### PROBLEM DETAILS
Type out the data again, word for word and in full.

[EXTRACTED RECORDS — start]

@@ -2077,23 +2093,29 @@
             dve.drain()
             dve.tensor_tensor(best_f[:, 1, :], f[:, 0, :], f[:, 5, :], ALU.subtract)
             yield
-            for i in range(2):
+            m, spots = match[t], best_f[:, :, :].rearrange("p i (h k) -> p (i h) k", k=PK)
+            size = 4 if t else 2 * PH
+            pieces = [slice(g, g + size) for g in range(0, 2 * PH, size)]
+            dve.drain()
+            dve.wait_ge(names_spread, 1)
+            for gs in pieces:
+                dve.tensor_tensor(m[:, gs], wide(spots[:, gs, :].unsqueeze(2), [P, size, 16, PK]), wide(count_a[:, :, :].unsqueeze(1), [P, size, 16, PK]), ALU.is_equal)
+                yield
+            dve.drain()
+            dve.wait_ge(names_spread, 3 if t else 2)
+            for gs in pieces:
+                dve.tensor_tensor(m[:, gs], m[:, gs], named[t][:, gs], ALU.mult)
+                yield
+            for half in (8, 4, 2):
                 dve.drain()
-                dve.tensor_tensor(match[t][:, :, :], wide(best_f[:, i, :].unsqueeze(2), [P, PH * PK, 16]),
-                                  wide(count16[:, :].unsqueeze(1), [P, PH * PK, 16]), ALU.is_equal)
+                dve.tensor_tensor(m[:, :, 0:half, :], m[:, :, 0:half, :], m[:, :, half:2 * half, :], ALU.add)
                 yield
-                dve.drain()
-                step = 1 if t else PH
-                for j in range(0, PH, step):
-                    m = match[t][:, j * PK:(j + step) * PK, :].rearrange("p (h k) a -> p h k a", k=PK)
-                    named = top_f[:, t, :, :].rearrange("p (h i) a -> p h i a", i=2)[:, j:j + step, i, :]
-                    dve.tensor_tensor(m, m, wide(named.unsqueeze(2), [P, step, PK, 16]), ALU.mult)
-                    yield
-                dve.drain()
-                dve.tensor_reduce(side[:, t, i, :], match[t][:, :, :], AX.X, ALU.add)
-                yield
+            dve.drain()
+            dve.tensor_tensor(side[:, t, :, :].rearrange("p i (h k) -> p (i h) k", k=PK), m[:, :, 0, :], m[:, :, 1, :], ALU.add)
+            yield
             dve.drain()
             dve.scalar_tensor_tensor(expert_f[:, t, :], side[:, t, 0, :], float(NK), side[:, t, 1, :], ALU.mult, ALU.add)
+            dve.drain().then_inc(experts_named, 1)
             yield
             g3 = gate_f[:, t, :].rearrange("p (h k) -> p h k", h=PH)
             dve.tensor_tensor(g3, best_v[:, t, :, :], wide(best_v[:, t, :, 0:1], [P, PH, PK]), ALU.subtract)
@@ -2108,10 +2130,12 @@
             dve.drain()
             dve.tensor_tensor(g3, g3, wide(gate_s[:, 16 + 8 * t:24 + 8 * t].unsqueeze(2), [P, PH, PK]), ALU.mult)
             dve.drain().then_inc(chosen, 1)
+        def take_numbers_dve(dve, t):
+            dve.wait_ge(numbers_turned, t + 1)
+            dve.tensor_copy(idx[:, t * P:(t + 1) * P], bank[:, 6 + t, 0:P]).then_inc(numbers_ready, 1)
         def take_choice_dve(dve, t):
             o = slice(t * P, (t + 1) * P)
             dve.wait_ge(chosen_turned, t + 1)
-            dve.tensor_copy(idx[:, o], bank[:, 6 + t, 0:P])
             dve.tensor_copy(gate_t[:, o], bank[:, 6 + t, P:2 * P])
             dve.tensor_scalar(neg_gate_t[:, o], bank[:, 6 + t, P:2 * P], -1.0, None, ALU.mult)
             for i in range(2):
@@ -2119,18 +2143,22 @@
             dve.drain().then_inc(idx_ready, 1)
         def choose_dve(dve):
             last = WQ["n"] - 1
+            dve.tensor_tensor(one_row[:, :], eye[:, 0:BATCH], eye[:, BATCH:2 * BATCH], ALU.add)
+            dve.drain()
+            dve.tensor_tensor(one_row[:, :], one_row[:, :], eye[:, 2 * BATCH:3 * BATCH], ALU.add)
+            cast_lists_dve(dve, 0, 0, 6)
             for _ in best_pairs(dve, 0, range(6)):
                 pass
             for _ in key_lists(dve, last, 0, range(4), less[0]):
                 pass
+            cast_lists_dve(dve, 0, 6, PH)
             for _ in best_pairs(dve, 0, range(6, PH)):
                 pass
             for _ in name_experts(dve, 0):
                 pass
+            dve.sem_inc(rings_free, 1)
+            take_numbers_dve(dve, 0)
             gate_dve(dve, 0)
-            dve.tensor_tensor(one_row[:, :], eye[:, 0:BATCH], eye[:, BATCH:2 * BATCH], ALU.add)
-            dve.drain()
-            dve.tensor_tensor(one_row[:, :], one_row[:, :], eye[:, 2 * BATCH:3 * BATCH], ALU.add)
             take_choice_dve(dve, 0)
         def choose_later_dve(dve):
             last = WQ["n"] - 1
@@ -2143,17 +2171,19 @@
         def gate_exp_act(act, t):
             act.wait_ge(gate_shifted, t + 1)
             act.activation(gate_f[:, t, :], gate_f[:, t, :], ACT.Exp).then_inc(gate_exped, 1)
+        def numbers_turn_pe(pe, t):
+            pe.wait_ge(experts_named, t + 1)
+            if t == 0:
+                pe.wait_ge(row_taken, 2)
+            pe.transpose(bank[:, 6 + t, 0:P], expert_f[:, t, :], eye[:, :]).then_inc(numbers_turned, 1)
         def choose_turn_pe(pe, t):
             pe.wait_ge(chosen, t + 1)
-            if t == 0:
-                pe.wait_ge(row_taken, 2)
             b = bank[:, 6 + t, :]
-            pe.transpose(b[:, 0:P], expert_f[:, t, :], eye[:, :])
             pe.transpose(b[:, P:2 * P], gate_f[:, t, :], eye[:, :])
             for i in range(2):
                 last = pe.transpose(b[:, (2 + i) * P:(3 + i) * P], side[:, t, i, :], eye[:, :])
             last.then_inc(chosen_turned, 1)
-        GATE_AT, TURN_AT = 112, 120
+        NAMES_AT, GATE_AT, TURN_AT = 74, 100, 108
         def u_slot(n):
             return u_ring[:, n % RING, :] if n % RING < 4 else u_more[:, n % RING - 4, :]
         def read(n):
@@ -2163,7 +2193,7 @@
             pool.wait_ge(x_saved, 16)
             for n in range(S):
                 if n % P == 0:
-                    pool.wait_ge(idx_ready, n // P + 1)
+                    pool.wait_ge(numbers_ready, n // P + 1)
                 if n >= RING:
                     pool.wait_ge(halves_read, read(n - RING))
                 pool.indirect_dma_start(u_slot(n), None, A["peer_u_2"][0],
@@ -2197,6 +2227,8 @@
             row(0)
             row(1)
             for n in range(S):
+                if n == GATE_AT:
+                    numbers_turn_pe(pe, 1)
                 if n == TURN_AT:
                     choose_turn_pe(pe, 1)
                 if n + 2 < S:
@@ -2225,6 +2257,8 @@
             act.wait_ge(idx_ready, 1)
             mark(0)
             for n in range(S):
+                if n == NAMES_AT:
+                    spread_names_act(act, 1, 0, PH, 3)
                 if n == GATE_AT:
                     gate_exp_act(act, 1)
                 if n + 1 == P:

[EXTRACTED RECORDS — finish]

### EXERCISE SOLUTION
@@ -2077,23 +2093,29 @@
             dve.drain()
             dve.tensor_tensor(best_f[:, 1, :], f[:, 0, :], f[:, 5, :], ALU.subtract)
             yield
-            for i in range(2):
+            m, spots = match[t], best_f[:, :, :].rearrange("p i (h k) -> p (i h) k", k=PK)
+            size = 4 if t else 2 * PH
+            pieces = [slice(g, g + size) for g in range(0, 2 * PH, size)]
+            dve.drain()
+            dve.wait_ge(names_spread, 1)
+            for gs in pieces:
+                dve.tensor_tensor(m[:, gs], wide(spots[:, gs, :].unsqueeze(2), [P, size, 16, PK]), wide(count_a[:, :, :].unsqueeze(1), [P, size, 16, PK]), ALU.is_equal)
+                yield
+            dve.drain()
+            dve.wait_ge(names_spread, 3 if t else 2)
+            for gs in pieces:
+                dve.tensor_tensor(m[:, gs], m[:, gs], named[t][:, gs], ALU.mult)
+                yield
+            for half in (8, 4, 2):
                 dve.drain()
-                dve.tensor_tensor(match[t][:, :, :], wide(best_f[:, i, :].unsqueeze(2), [P, PH * PK, 16]),
-                                  wide(count16[:, :].unsqueeze(1), [P, PH * PK, 16]), ALU.is_equal)
+                dve.tensor_tensor(m[:, :, 0:half, :], m[:, :, 0:half, :], m[:, :, half:2 * half, :], ALU.add)
                 yield
-                dve.drain()
-                step = 1 if t else PH
-                for j in range(0, PH, step):
-                    m = match[t][:, j * PK:(j + step) * PK, :].rearrange("p (h k) a -> p h k a", k=PK)
-                    named = top_f[:, t, :, :].rearrange("p (h i) a -> p h i a", i=2)[:, j:j + step, i, :]
-                    dve.tensor_tensor(m, m, wide(named.unsqueeze(2), [P, step, PK, 16]), ALU.mult)
-                    yield
-                dve.drain()
-                dve.tensor_reduce(side[:, t, i, :], match[t][:, :, :], AX.X, ALU.add)
-                yield
+            dve.drain()
+            dve.tensor_tensor(side[:, t, :, :].rearrange("p i (h k) -> p (i h) k", k=PK), m[:, :, 0, :], m[:, :, 1, :], ALU.add)
+            yield
             dve.drain()
             dve.scalar_tensor_tensor(expert_f[:, t, :], side[:, t, 0, :], float(NK), side[:, t, 1, :], ALU.mult, ALU.add)
+            dve.drain().then_inc(experts_named, 1)
             yield
             g3 = gate_f[:, t, :].rearrange("p (h k) -> p h k", h=PH)
             dve.tensor_tensor(g3, best_v[:, t, :, :], wide(best_v[:, t, :, 0:1], [P, PH, PK]), ALU.subtract)
@@ -2108,10 +2130,12 @@
             dve.drain()
             dve.tensor_tensor(g3, g3, wide(gate_s[:, 16 + 8 * t:24 + 8 * t].unsqueeze(2), [P, PH, PK]), ALU.mult)
             dve.drain().then_inc(chosen, 1)
+        def take_numbers_dve(dve, t):
+            dve.wait_ge(numbers_turned, t + 1)
+            dve.tensor_copy(idx[:, t * P:(t + 1) * P], bank[:, 6 + t, 0:P]).then_inc(numbers_ready, 1)
         def take_choice_dve(dve, t):
             o = slice(t * P, (t + 1) * P)
             dve.wait_ge(chosen_turned, t + 1)
-            dve.tensor_copy(idx[:, o], bank[:, 6 + t, 0:P])
             dve.tensor_copy(gate_t[:, o], bank[:, 6 + t, P:2 * P])
             dve.tensor_scalar(neg_gate_t[:, o], bank[:, 6 + t, P:2 * P], -1.0, None, ALU.mult)
             for i in range(2):
@@ -2119,18 +2143,22 @@
             dve.drain().then_inc(idx_ready, 1)
         def choose_dve(dve):
             last = WQ["n"] - 1
+            dve.tensor_tensor(one_row[:, :], eye[:, 0:BATCH], eye[:, BATCH:2 * BATCH], ALU.add)
+            dve.drain()
+            dve.tensor_tensor(one_row[:, :], one_row[:, :], eye[:, 2 * BATCH:3 * BATCH], ALU.add)
+            cast_lists_dve(dve, 0, 0, 6)
             for _ in best_pairs(dve, 0, range(6)):
                 pass
             for _ in key_lists(dve, last, 0, range(4), less[0]):
                 pass
+            cast_lists_dve(dve, 0, 6, PH)
             for _ in best_pairs(dve, 0, range(6, PH)):
                 pass
             for _ in name_experts(dve, 0):
                 pass
+            dve.sem_inc(rings_free, 1)
+            take_numbers_dve(dve, 0)
             gate_dve(dve, 0)
-            dve.tensor_tensor(one_row[:, :], eye[:, 0:BATCH], eye[:, BATCH:2 * BATCH], ALU.add)
-            dve.drain()
-            dve.tensor_tensor(one_row[:, :], one_row[:, :], eye[:, 2 * BATCH:3 * BATCH], ALU.add)
             take_choice_dve(dve, 0)
         def choose_later_dve(dve):
             last = WQ["n"] - 1
@@ -2143,17 +2171,19 @@
         def gate_exp_act(act, t):
             act.wait_ge(gate_shifted, t + 1)
             act.activation(gate_f[:, t, :], gate_f[:, t, :], ACT.Exp).then_inc(gate_exped, 1)
+        def numbers_turn_pe(pe, t):
+            pe.wait_ge(experts_named, t + 1)
+            if t == 0:
+                pe.wait_ge(row_taken, 2)
+            pe.transpose(bank[:, 6 + t, 0:P], expert_f[:, t, :], eye[:, :]).then_inc(numbers_turned, 1)
         def choose_turn_pe(pe, t):
             pe.wait_ge(chosen, t + 1)
-            if t == 0:
-                pe.wait_ge(row_taken, 2)
             b = bank[:, 6 + t, :]
-            pe.transpose(b[:, 0:P], expert_f[:, t, :], eye[:, :])
             pe.transpose(b[:, P:2 * P], gate_f[:, t, :], eye[:, :])
             for i in range(2):
                 last = pe.transpose(b[:, (2 + i) * P:(3 + i) * P], side[:, t, i, :], eye[:, :])
             last.then_inc(chosen_turned, 1)
-        GATE_AT, TURN_AT = 112, 120
+        NAMES_AT, GATE_AT, TURN_AT = 74, 100, 108
         def u_slot(n):
             return u_ring[:, n % RING, :] if n % RING < 4 else u_more[:, n % RING - 4, :]
         def read(n):
@@ -2163,7 +2193,7 @@
             pool.wait_ge(x_saved, 16)
             for n in range(S):
                 if n % P == 0:
-                    pool.wait_ge(idx_ready, n // P + 1)
+                    pool.wait_ge(numbers_ready, n // P + 1)
                 if n >= RING:
                     pool.wait_ge(halves_read, read(n - RING))
                 pool.indirect_dma_start(u_slot(n), None, A["peer_u_2"][0],
@@ -2197,6 +2227,8 @@
             row(0)
             row(1)
             for n in range(S):
+                if n == GATE_AT:
+                    numbers_turn_pe(pe, 1)
                 if n == TURN_AT:
                     choose_turn_pe(pe, 1)
                 if n + 2 < S:
@@ -2225,6 +2257,8 @@
             act.wait_ge(idx_ready, 1)
             mark(0)
             for n in range(S):
+                if n == NAMES_AT:
+                    spread_names_act(act, 1, 0, PH, 3)
                 if n == GATE_AT:
                     gate_exp_act(act, 1)
                 if n + 1 == P:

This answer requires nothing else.